Supplied material =
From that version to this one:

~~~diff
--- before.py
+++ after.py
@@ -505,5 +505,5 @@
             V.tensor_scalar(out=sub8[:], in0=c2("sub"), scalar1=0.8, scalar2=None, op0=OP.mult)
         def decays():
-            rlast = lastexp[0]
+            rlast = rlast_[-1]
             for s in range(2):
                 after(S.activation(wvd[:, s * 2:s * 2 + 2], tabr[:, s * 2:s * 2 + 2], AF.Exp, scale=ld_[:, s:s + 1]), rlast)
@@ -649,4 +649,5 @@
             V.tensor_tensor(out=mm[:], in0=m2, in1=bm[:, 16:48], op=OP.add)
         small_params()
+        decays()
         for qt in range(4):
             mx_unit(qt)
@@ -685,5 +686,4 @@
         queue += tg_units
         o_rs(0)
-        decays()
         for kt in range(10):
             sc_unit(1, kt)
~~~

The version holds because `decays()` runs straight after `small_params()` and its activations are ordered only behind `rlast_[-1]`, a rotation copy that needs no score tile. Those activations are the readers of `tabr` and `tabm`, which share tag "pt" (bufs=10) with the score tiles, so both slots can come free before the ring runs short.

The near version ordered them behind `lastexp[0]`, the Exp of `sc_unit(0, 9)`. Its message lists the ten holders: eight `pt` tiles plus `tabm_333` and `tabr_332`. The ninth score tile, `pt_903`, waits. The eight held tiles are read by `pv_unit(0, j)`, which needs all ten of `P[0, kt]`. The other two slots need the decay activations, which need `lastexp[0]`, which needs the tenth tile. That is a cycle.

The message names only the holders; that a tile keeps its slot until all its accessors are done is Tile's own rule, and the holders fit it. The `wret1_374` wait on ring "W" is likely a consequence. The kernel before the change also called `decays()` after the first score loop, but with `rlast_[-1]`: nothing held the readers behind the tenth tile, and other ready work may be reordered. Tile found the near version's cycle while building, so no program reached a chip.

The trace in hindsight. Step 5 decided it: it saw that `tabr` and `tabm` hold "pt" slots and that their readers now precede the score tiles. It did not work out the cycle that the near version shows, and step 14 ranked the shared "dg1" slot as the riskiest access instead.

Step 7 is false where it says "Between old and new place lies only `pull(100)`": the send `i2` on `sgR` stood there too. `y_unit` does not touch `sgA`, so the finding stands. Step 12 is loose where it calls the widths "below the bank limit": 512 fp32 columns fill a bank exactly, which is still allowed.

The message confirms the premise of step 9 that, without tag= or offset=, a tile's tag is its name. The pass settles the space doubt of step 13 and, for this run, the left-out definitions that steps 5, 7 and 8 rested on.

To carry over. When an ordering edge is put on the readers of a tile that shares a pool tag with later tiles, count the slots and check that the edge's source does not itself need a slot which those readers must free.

How to complete this task =
Please output the exact lines of the records above, beginning with the first and stopping after the line that holds "rlast = rlast_[-1]", and nothing else.

Answer section =
From that version to this one:

~~~diff
--- before.py
+++ after.py
@@ -505,5 +505,5 @@
             V.tensor_scalar(out=sub8[:], in0=c2("sub"), scalar1=0.8, scalar2=None, op0=OP.mult)
         def decays():
-            rlast = lastexp[0]
+            rlast = rlast_[-1]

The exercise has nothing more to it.